RECORDS FOR THE TASK -
━━━━

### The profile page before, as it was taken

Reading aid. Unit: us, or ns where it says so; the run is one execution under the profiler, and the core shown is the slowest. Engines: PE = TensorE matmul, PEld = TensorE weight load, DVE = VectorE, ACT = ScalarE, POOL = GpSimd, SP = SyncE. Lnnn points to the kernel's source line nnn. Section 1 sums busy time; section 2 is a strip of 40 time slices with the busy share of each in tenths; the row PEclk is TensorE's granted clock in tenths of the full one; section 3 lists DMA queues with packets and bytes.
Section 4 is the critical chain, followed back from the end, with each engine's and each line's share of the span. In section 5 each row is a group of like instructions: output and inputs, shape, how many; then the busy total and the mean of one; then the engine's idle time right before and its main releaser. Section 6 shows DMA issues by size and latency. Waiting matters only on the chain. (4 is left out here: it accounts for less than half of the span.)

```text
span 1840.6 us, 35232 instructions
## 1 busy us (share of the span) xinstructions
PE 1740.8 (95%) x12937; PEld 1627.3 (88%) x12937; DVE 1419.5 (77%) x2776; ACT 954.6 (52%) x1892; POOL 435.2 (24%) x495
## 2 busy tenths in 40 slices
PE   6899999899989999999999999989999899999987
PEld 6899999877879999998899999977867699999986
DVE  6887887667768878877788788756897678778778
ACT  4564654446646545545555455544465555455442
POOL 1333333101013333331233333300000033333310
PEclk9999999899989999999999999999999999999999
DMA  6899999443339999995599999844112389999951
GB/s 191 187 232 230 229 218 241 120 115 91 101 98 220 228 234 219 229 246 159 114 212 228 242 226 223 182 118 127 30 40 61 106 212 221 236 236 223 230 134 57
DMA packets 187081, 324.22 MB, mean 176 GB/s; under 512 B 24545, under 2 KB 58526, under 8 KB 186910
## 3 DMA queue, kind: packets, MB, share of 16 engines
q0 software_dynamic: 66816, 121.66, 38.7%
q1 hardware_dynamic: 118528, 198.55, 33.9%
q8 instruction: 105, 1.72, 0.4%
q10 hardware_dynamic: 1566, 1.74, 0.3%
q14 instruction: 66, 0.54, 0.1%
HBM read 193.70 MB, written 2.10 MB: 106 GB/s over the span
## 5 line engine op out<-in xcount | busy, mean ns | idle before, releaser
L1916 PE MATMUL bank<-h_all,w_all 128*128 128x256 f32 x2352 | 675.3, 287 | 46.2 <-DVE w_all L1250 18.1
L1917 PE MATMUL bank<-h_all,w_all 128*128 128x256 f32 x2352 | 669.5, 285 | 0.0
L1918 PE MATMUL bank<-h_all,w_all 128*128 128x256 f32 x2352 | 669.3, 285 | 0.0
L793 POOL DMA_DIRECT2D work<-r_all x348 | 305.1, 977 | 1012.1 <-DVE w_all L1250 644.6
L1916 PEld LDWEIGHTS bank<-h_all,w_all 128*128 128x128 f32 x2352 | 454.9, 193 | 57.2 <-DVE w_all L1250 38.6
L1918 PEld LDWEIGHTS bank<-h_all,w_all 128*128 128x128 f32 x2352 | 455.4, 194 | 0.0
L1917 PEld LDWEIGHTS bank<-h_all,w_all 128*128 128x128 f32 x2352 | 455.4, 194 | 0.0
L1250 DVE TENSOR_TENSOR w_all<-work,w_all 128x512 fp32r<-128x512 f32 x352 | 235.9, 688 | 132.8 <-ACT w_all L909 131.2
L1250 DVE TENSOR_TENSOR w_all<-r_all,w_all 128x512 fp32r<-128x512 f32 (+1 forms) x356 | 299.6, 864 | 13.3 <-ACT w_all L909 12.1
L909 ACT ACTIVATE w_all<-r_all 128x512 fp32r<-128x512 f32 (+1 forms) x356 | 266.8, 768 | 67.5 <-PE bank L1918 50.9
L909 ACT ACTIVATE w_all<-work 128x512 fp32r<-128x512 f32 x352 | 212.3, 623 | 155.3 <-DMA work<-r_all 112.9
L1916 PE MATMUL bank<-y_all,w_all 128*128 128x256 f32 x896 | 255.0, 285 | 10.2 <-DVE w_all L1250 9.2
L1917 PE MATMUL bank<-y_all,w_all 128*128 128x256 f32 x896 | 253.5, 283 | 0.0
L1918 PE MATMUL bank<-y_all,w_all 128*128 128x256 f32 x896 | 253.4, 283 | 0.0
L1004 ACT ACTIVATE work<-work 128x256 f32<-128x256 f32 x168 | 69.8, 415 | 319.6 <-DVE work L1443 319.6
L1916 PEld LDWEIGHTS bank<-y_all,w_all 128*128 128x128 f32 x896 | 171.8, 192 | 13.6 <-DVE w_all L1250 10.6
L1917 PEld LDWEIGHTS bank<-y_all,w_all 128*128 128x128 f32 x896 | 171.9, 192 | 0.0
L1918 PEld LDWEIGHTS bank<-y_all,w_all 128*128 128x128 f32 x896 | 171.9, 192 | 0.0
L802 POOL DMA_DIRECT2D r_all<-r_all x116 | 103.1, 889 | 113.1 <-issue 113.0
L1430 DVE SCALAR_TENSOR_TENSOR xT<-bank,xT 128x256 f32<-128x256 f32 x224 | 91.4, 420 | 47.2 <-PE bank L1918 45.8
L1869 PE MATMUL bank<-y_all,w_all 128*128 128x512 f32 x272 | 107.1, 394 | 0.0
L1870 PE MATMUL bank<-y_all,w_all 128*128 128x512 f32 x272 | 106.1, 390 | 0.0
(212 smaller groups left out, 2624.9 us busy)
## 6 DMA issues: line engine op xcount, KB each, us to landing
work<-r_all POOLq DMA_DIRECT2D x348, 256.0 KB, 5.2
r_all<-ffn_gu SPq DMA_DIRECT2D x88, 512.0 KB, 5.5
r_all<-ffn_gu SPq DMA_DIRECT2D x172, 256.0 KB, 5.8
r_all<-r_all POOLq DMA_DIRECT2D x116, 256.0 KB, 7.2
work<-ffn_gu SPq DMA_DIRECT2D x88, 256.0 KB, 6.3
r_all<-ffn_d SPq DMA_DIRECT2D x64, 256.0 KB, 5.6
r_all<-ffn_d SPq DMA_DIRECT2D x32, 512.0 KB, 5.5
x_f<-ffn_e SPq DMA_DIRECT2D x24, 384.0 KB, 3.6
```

━━━━

TASK DIRECTIONS - Taking the listing above, write all of it out exactly.

SOLUTION TO THIS EXERCISE -
### The profile page before, as it was taken

Reading aid. Unit: us, or ns where it says so; the run is one execution under the profiler, and the core shown is the slowest. Engines: PE = TensorE matmul, PEld = TensorE weight load, DVE = VectorE, ACT = ScalarE, POOL = GpSimd, SP = SyncE. Lnnn points to the kernel's source line nnn. Section 1 sums busy time; section 2 is a strip of 40 time slices with the busy share of each in tenths; the row PEclk is TensorE's granted clock in tenths of the full one; section 3 lists DMA queues with packets and bytes.
Section 4 is the critical chain, followed back from the end, with each engine's and each line's share of the span. In section 5 each row is a group of like instructions: output and inputs, shape, how many; then the busy total and the mean of one; then the engine's idle time right before and its main releaser. Section 6 shows DMA issues by size and latency. Waiting matters only on the chain. (4 is left out here: it accounts for less than half of the span.)

```text
span 1840.6 us, 35232 instructions
## 1 busy us (share of the span) xinstructions
PE 1740.8 (95%) x12937; PEld 1627.3 (88%) x12937; DVE 1419.5 (77%) x2776; ACT 954.6 (52%) x1892; POOL 435.2 (24%) x495
## 2 busy tenths in 40 slices
PE   6899999899989999999999999989999899999987
PEld 6899999877879999998899999977867699999986
DVE  6887887667768878877788788756897678778778
ACT  4564654446646545545555455544465555455442
POOL 1333333101013333331233333300000033333310
PEclk9999999899989999999999999999999999999999
DMA  6899999443339999995599999844112389999951
GB/s 191 187 232 230 229 218 241 120 115 91 101 98 220 228 234 219 229 246 159 114 212 228 242 226 223 182 118 127 30 40 61 106 212 221 236 236 223 230 134 57
DMA packets 187081, 324.22 MB, mean 176 GB/s; under 512 B 24545, under 2 KB 58526, under 8 KB 186910
## 3 DMA queue, kind: packets, MB, share of 16 engines
q0 software_dynamic: 66816, 121.66, 38.7%
q1 hardware_dynamic: 118528, 198.55, 33.9%
q8 instruction: 105, 1.72, 0.4%
q10 hardware_dynamic: 1566, 1.74, 0.3%
q14 instruction: 66, 0.54, 0.1%
HBM read 193.70 MB, written 2.10 MB: 106 GB/s over the span
## 5 line engine op out<-in xcount | busy, mean ns | idle before, releaser
L1916 PE MATMUL bank<-h_all,w_all 128*128 128x256 f32 x2352 | 675.3, 287 | 46.2 <-DVE w_all L1250 18.1
L1917 PE MATMUL bank<-h_all,w_all 128*128 128x256 f32 x2352 | 669.5, 285 | 0.0
L1918 PE MATMUL bank<-h_all,w_all 128*128 128x256 f32 x2352 | 669.3, 285 | 0.0
L793 POOL DMA_DIRECT2D work<-r_all x348 | 305.1, 977 | 1012.1 <-DVE w_all L1250 644.6
L1916 PEld LDWEIGHTS bank<-h_all,w_all 128*128 128x128 f32 x2352 | 454.9, 193 | 57.2 <-DVE w_all L1250 38.6
L1918 PEld LDWEIGHTS bank<-h_all,w_all 128*128 128x128 f32 x2352 | 455.4, 194 | 0.0
L1917 PEld LDWEIGHTS bank<-h_all,w_all 128*128 128x128 f32 x2352 | 455.4, 194 | 0.0
L1250 DVE TENSOR_TENSOR w_all<-work,w_all 128x512 fp32r<-128x512 f32 x352 | 235.9, 688 | 132.8 <-ACT w_all L909 131.2
L1250 DVE TENSOR_TENSOR w_all<-r_all,w_all 128x512 fp32r<-128x512 f32 (+1 forms) x356 | 299.6, 864 | 13.3 <-ACT w_all L909 12.1
L909 ACT ACTIVATE w_all<-r_all 128x512 fp32r<-128x512 f32 (+1 forms) x356 | 266.8, 768 | 67.5 <-PE bank L1918 50.9
L909 ACT ACTIVATE w_all<-work 128x512 fp32r<-128x512 f32 x352 | 212.3, 623 | 155.3 <-DMA work<-r_all 112.9
L1916 PE MATMUL bank<-y_all,w_all 128*128 128x256 f32 x896 | 255.0, 285 | 10.2 <-DVE w_all L1250 9.2
L1917 PE MATMUL bank<-y_all,w_all 128*128 128x256 f32 x896 | 253.5, 283 | 0.0
L1918 PE MATMUL bank<-y_all,w_all 128*128 128x256 f32 x896 | 253.4, 283 | 0.0
L1004 ACT ACTIVATE work<-work 128x256 f32<-128x256 f32 x168 | 69.8, 415 | 319.6 <-DVE work L1443 319.6
L1916 PEld LDWEIGHTS bank<-y_all,w_all 128*128 128x128 f32 x896 | 171.8, 192 | 13.6 <-DVE w_all L1250 10.6
L1917 PEld LDWEIGHTS bank<-y_all,w_all 128*128 128x128 f32 x896 | 171.9, 192 | 0.0
L1918 PEld LDWEIGHTS bank<-y_all,w_all 128*128 128x128 f32 x896 | 171.9, 192 | 0.0
L802 POOL DMA_DIRECT2D r_all<-r_all x116 | 103.1, 889 | 113.1 <-issue 113.0
L1430 DVE SCALAR_TENSOR_TENSOR xT<-bank,xT 128x256 f32<-128x256 f32 x224 | 91.4, 420 | 47.2 <-PE bank L1918 45.8
L1869 PE MATMUL bank<-y_all,w_all 128*128 128x512 f32 x272 | 107.1, 394 | 0.0
L1870 PE MATMUL bank<-y_all,w_all 128*128 128x512 f32 x272 | 106.1, 390 | 0.0
(212 smaller groups left out, 2624.9 us busy)
## 6 DMA issues: line engine op xcount, KB each, us to landing
work<-r_all POOLq DMA_DIRECT2D x348, 256.0 KB, 5.2
r_all<-ffn_gu SPq DMA_DIRECT2D x88, 512.0 KB, 5.5
r_all<-ffn_gu SPq DMA_DIRECT2D x172, 256.0 KB, 5.8
r_all<-r_all POOLq DMA_DIRECT2D x116, 256.0 KB, 7.2
work<-ffn_gu SPq DMA_DIRECT2D x88, 256.0 KB, 6.3
r_all<-ffn_d SPq DMA_DIRECT2D x64, 256.0 KB, 5.6
r_all<-ffn_d SPq DMA_DIRECT2D x32, 512.0 KB, 5.5
x_f<-ffn_e SPq DMA_DIRECT2D x24, 384.0 KB, 3.6
```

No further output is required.